Items from a dataset

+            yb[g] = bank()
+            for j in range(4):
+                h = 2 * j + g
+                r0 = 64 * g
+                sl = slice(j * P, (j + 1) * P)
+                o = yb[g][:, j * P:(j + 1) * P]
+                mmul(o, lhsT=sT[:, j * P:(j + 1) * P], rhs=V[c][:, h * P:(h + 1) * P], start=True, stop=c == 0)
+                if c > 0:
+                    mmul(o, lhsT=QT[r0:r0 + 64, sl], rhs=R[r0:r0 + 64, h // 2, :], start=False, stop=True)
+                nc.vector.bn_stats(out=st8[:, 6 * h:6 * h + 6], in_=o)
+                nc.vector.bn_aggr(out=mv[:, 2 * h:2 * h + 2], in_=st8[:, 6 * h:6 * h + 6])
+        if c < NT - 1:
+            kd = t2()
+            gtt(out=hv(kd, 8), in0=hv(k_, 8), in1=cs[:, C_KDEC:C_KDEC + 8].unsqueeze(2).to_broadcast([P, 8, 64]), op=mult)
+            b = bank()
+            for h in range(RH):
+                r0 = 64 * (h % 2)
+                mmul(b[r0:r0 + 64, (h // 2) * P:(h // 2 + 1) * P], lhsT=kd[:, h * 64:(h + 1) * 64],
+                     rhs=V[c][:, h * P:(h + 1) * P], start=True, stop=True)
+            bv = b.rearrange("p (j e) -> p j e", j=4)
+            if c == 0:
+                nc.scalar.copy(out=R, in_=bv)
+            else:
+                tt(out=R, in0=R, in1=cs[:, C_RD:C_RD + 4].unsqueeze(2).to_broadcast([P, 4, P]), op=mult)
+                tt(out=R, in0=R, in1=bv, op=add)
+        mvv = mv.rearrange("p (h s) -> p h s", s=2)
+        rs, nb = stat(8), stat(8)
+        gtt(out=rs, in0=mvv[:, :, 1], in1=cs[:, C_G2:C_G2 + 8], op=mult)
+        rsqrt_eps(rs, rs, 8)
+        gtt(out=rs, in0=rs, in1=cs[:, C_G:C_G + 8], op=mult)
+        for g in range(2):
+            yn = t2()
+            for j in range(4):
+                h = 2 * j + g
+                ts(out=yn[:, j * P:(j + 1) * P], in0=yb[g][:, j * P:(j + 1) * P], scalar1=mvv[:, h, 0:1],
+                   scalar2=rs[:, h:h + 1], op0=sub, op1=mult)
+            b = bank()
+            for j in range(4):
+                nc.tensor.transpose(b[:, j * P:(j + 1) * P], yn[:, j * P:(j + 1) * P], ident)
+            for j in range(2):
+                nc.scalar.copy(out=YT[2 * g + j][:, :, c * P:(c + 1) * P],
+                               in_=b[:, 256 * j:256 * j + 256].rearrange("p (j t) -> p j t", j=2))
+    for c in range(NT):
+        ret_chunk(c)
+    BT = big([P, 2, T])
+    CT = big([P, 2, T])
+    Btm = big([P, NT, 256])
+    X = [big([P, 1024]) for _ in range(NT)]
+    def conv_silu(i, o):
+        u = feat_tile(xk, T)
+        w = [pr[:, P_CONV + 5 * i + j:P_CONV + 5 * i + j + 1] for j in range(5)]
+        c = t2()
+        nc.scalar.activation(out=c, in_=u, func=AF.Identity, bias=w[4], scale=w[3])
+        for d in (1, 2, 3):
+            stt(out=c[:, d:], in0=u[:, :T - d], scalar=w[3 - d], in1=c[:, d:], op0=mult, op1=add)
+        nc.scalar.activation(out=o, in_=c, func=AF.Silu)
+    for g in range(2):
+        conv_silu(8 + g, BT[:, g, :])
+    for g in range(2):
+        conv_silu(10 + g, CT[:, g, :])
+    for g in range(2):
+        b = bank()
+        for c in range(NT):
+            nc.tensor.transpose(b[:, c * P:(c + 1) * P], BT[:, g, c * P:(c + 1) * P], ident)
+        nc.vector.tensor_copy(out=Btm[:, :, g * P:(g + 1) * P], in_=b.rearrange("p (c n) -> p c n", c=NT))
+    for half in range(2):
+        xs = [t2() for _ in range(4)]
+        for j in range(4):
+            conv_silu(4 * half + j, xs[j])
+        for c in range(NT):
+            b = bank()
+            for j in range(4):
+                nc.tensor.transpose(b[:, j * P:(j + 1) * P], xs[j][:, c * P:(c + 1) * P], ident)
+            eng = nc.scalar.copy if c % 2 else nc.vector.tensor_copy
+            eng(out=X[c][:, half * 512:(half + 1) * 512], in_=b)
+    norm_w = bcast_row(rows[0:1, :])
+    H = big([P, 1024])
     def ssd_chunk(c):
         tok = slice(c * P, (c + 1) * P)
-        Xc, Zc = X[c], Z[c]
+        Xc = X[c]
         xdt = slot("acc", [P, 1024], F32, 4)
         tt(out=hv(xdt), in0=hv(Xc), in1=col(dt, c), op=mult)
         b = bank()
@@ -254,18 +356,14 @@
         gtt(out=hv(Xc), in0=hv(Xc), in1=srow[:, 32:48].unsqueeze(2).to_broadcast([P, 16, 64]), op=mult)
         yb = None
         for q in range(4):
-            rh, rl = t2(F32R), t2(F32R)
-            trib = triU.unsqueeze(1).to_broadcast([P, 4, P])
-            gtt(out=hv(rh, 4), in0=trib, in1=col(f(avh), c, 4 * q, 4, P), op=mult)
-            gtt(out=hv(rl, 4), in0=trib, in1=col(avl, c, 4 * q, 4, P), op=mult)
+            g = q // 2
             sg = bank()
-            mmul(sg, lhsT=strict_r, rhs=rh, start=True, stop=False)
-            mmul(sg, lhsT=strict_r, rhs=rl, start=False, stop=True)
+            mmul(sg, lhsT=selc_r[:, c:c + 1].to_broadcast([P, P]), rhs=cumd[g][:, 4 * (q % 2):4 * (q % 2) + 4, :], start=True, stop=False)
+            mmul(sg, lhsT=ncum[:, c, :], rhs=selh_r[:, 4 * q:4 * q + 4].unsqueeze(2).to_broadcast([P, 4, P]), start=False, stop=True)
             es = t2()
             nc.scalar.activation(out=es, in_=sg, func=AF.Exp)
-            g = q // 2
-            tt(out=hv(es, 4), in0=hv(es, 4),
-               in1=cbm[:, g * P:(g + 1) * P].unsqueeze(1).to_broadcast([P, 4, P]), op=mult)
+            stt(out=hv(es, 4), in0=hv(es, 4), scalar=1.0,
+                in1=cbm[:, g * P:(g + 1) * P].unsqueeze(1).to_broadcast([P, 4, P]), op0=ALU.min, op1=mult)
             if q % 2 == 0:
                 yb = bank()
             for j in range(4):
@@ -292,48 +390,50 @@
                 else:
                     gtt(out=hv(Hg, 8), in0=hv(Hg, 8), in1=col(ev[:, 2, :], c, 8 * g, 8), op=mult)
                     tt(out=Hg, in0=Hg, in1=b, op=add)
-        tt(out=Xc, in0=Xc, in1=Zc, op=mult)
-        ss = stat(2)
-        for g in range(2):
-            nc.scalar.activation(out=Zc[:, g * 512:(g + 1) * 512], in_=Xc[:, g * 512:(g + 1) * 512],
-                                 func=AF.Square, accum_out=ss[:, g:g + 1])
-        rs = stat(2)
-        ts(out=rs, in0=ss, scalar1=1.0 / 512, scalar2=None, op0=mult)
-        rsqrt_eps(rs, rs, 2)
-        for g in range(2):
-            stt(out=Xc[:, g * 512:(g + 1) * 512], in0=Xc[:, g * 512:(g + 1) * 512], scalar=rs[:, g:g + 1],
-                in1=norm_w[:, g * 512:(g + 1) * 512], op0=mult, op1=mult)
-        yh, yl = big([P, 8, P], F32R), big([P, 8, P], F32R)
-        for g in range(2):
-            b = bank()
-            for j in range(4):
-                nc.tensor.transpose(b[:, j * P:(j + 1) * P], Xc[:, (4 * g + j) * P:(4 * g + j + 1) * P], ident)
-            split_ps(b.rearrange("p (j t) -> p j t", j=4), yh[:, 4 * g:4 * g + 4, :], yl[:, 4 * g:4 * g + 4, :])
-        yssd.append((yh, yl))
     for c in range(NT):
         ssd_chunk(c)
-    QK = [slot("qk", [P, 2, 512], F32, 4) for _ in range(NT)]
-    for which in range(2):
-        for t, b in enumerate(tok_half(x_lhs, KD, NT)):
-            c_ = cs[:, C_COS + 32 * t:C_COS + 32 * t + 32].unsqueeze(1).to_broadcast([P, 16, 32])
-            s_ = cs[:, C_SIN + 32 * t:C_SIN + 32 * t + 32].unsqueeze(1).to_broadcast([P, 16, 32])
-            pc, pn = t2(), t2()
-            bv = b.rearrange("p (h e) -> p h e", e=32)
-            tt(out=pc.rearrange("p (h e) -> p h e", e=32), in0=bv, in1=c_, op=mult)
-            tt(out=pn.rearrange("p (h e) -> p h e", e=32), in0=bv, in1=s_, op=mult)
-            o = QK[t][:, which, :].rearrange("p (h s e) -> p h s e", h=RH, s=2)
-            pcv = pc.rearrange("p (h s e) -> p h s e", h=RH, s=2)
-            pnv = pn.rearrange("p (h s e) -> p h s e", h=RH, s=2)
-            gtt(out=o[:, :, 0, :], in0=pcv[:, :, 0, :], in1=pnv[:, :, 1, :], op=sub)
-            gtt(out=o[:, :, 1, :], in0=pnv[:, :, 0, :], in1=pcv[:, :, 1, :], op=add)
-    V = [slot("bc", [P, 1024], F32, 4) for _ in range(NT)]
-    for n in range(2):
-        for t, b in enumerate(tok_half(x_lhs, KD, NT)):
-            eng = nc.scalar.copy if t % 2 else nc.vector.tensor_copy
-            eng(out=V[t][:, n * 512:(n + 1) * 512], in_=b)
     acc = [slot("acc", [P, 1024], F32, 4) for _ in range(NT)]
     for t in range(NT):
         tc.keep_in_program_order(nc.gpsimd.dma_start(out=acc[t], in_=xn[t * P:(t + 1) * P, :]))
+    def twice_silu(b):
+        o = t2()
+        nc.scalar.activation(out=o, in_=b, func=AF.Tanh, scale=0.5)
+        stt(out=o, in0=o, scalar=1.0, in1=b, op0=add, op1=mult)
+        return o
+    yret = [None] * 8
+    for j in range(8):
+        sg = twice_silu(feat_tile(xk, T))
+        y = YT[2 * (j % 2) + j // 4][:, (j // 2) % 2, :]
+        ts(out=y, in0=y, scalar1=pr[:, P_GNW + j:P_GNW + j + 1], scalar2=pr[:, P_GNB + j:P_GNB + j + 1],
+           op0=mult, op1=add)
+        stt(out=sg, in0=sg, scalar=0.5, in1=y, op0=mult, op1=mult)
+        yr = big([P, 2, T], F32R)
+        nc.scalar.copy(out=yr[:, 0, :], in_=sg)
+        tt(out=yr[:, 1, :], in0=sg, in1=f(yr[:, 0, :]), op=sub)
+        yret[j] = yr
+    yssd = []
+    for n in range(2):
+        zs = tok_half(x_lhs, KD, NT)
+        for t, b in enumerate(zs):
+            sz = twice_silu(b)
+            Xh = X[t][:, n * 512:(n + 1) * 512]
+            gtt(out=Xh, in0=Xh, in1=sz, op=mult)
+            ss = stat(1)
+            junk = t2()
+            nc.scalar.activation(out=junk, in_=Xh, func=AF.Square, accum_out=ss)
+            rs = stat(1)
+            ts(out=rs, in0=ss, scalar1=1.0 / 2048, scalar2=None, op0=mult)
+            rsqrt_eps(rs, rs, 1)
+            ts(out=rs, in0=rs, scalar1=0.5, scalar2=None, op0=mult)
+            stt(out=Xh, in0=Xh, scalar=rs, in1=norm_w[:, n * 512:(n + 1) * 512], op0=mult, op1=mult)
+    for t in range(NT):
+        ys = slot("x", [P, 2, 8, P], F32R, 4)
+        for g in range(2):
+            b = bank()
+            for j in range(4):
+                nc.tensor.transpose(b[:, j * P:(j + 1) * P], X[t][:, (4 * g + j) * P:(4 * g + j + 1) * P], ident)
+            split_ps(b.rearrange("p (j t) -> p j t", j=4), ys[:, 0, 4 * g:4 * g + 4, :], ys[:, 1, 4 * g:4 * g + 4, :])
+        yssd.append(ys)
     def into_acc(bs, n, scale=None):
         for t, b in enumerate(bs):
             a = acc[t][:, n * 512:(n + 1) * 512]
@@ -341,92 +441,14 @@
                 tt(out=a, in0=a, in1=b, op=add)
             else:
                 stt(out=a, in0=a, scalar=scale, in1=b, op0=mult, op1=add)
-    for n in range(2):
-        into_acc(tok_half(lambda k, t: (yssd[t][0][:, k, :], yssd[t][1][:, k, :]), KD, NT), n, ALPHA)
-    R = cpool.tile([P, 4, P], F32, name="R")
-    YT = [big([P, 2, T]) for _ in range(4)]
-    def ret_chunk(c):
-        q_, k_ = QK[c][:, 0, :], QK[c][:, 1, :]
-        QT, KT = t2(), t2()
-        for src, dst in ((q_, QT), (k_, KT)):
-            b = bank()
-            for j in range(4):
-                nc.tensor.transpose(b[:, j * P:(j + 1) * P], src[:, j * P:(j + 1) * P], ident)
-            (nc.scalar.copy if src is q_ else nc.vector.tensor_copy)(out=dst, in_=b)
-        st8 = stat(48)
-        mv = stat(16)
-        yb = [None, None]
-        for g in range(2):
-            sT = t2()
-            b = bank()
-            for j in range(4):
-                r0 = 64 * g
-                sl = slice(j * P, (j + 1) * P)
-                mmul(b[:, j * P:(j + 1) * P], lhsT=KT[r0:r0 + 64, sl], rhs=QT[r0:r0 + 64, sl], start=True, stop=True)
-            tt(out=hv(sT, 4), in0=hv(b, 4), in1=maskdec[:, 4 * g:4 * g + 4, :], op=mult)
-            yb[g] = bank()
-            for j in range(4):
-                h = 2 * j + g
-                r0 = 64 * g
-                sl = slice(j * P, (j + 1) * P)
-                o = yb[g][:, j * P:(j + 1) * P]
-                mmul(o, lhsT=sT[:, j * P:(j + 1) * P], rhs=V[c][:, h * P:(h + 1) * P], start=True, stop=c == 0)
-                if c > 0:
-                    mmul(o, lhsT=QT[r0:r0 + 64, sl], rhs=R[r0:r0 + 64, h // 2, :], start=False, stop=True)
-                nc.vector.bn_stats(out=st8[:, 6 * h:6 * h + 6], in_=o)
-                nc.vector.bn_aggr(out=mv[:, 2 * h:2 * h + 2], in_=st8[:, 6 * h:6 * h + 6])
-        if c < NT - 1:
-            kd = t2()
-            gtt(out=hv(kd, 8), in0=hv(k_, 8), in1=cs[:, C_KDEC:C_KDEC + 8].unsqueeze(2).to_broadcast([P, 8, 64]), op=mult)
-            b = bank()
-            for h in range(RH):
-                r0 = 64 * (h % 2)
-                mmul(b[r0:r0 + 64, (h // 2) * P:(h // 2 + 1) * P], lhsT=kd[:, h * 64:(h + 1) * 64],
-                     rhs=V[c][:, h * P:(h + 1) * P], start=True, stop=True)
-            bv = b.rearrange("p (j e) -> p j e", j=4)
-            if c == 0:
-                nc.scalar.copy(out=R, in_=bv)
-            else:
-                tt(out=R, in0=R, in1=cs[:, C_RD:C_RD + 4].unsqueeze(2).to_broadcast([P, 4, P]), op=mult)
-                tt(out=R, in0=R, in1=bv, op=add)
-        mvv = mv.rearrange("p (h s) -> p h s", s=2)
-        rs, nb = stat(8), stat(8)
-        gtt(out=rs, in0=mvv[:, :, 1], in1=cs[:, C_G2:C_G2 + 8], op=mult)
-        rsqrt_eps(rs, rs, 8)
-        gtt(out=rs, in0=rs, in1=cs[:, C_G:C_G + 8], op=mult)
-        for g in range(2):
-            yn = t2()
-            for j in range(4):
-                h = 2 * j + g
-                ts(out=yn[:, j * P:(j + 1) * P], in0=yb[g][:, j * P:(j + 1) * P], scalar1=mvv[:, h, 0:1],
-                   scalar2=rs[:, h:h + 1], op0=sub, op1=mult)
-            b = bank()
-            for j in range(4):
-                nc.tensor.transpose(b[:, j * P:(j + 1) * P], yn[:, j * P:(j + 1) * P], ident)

Exercise
Find all lines holding the word "yssd" in the records above and copy them.

Response to the exercise
-        yssd.append((yh, yl))
+    yssd = []
+        yssd.append(ys)
-        into_acc(tok_half(lambda k, t: (yssd[t][0][:, k, :], yssd[t][1][:, k, :]), KD, NT), n, ALPHA)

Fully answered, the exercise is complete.